BRIEF
Your answer must be a single number: how many lines in the records include the word "reference".

Items listed in a dataset
= Beginning of Section =

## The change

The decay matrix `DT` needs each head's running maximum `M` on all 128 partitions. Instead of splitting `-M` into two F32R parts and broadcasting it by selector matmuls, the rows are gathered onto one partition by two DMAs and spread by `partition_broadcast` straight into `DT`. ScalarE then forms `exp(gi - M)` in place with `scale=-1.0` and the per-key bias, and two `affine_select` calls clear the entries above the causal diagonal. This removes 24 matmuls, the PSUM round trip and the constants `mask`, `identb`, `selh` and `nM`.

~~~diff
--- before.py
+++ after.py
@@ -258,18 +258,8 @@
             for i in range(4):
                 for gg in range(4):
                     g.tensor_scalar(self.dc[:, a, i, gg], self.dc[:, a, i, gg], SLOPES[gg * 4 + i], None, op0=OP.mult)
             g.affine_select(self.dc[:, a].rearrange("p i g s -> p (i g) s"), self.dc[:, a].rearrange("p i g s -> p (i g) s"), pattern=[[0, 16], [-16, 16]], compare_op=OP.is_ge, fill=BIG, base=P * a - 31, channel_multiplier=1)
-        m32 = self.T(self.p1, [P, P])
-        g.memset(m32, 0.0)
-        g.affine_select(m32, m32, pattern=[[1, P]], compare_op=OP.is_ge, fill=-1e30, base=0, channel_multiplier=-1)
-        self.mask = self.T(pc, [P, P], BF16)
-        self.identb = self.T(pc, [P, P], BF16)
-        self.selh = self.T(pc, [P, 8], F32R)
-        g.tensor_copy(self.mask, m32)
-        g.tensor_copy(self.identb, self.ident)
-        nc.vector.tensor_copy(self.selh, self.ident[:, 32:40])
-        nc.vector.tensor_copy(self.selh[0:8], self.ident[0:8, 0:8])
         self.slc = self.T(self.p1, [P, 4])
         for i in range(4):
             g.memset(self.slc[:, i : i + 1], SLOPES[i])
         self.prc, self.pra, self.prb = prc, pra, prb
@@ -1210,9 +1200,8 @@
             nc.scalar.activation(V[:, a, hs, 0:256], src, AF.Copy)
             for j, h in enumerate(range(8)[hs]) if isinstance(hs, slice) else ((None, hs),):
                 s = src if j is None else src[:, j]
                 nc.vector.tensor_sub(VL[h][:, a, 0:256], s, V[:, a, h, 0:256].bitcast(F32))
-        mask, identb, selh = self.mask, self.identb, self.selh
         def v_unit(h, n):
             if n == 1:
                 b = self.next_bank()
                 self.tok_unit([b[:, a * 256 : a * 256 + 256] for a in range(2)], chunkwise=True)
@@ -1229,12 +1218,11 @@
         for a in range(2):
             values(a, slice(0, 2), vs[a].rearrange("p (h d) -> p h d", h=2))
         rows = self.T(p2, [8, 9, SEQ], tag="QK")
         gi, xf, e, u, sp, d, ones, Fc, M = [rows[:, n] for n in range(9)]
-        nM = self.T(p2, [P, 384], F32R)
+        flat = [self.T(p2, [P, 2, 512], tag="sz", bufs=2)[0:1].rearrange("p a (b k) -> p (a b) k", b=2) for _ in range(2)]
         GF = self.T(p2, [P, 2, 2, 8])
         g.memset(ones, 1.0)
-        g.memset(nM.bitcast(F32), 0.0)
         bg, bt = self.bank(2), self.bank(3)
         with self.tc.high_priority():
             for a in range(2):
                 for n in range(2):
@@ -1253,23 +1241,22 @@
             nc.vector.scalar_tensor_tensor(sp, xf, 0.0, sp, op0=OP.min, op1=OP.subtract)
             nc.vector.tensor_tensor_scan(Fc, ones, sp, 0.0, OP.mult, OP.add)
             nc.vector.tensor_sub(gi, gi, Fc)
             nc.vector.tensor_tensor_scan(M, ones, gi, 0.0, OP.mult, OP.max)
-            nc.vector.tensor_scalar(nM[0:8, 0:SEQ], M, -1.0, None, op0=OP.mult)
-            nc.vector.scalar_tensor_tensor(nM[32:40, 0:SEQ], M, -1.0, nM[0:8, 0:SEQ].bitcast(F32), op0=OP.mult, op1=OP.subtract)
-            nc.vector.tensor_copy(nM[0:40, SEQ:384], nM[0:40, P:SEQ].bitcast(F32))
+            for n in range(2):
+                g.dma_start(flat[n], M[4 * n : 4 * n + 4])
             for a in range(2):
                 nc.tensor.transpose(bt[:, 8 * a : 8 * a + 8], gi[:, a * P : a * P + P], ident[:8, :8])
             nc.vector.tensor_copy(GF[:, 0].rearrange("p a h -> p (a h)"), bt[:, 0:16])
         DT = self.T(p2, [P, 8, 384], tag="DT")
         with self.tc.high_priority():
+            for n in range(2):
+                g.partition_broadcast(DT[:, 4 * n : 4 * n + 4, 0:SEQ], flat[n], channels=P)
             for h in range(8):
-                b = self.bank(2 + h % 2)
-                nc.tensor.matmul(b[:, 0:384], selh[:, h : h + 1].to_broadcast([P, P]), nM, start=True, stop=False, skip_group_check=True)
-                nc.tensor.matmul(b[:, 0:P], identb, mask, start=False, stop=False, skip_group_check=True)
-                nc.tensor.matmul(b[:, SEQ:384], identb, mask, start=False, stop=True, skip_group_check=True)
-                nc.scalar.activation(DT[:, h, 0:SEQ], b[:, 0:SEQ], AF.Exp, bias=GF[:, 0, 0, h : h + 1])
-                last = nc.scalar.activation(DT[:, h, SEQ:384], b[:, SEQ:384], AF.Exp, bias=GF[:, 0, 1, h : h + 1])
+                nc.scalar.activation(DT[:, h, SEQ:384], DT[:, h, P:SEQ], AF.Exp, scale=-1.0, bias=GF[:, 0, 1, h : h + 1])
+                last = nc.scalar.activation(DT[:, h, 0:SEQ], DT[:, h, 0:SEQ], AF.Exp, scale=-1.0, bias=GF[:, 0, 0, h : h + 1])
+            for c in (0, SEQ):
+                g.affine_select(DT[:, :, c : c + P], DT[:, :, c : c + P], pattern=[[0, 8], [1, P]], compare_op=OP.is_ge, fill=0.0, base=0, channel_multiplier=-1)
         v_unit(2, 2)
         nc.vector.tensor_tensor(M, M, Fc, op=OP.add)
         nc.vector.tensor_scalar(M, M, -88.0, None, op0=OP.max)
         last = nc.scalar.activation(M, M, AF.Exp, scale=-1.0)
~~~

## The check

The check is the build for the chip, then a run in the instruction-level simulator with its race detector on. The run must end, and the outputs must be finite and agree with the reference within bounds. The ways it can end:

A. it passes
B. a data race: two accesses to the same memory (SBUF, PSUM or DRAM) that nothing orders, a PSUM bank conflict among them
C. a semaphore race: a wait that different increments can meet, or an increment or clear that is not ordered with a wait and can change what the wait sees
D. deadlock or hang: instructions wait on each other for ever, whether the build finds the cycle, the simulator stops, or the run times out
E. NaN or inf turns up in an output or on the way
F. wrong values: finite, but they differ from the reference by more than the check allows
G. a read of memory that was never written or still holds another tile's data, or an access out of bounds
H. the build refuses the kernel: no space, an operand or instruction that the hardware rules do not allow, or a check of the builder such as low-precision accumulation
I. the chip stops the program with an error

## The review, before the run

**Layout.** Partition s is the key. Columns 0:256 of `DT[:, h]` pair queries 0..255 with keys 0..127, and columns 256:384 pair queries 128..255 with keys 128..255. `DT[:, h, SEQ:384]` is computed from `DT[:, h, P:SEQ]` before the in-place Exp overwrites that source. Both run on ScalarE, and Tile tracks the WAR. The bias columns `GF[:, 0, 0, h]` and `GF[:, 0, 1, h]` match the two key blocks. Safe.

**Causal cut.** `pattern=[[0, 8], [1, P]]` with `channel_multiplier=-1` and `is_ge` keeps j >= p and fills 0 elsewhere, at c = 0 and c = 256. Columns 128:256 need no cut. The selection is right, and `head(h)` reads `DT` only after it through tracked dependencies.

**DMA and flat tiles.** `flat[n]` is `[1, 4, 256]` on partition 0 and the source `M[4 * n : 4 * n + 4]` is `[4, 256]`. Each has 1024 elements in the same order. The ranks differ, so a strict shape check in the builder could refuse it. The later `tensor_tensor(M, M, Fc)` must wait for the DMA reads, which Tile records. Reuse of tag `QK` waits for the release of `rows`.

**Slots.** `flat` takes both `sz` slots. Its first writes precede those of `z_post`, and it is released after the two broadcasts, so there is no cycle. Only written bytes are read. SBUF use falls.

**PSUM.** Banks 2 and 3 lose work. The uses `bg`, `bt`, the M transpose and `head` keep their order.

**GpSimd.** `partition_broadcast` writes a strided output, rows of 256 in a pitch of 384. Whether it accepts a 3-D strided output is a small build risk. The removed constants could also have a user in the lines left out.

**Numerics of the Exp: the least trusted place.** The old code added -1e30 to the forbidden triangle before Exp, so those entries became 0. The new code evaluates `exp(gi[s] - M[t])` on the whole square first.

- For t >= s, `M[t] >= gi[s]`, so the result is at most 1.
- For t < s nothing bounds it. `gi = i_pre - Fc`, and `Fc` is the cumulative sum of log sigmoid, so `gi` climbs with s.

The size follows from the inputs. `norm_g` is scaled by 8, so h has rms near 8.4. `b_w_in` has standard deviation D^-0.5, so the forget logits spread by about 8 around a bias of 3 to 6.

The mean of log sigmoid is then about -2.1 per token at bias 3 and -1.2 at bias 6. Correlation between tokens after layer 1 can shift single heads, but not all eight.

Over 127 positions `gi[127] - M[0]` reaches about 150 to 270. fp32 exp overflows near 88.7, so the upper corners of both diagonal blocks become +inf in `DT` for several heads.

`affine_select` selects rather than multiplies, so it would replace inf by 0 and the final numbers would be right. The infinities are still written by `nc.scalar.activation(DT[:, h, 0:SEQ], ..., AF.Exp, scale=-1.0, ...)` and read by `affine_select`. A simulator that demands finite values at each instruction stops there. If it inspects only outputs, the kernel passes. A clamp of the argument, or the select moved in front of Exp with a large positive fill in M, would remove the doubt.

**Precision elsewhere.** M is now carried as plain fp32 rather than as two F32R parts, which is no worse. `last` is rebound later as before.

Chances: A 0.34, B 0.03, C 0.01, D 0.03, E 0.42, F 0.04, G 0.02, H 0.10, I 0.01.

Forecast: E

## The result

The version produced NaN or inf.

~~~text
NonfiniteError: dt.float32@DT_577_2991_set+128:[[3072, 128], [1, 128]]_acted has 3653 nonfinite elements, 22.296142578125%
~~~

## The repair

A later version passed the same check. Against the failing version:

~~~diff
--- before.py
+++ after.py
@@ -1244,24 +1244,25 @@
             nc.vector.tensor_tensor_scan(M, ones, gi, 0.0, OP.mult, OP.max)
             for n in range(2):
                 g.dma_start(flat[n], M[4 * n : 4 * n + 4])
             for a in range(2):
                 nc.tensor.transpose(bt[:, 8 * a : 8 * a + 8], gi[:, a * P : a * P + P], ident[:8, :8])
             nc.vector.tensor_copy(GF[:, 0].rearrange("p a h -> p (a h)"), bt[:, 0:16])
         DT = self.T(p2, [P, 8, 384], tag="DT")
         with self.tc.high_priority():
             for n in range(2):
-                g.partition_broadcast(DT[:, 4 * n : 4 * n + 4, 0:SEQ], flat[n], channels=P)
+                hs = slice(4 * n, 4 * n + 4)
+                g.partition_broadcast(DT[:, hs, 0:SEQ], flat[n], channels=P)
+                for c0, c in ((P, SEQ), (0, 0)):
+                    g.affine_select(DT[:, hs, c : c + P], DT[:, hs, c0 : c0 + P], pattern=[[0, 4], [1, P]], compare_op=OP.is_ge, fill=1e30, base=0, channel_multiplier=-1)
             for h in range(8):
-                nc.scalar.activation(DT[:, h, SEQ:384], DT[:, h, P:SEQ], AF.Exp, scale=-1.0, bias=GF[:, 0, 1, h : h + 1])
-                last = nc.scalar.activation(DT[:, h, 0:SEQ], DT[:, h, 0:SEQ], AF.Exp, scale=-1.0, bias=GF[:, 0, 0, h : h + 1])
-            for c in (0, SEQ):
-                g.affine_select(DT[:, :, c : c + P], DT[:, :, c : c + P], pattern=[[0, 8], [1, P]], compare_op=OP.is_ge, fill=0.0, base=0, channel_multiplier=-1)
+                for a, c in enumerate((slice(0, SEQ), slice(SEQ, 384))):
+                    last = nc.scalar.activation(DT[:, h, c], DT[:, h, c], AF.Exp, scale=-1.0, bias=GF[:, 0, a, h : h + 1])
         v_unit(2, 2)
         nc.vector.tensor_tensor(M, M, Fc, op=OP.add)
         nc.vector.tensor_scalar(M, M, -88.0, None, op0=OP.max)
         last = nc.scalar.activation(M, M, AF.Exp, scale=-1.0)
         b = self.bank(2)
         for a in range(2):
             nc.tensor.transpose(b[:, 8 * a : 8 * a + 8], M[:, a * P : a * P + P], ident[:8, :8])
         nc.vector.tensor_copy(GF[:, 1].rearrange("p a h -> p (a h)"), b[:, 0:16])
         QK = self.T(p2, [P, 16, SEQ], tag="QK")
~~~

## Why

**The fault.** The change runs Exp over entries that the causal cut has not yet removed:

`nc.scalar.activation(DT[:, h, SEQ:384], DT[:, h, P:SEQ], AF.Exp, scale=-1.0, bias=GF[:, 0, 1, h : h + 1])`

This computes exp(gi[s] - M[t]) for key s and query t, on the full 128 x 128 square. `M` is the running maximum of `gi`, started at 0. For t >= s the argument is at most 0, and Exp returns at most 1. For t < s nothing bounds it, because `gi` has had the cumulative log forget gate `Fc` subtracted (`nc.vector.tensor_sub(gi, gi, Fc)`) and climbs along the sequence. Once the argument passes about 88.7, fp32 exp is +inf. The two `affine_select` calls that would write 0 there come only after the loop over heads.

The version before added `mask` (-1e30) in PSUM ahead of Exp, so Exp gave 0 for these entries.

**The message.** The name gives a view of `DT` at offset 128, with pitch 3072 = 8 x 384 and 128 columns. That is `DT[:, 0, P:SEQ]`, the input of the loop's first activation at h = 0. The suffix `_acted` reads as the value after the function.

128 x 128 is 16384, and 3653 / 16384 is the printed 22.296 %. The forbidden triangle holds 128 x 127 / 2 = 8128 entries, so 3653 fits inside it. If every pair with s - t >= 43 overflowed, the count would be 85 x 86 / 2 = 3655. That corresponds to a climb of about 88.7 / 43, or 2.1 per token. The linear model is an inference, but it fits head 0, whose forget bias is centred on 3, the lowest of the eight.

= End of Section =

OUTPUT OF THE TASK
2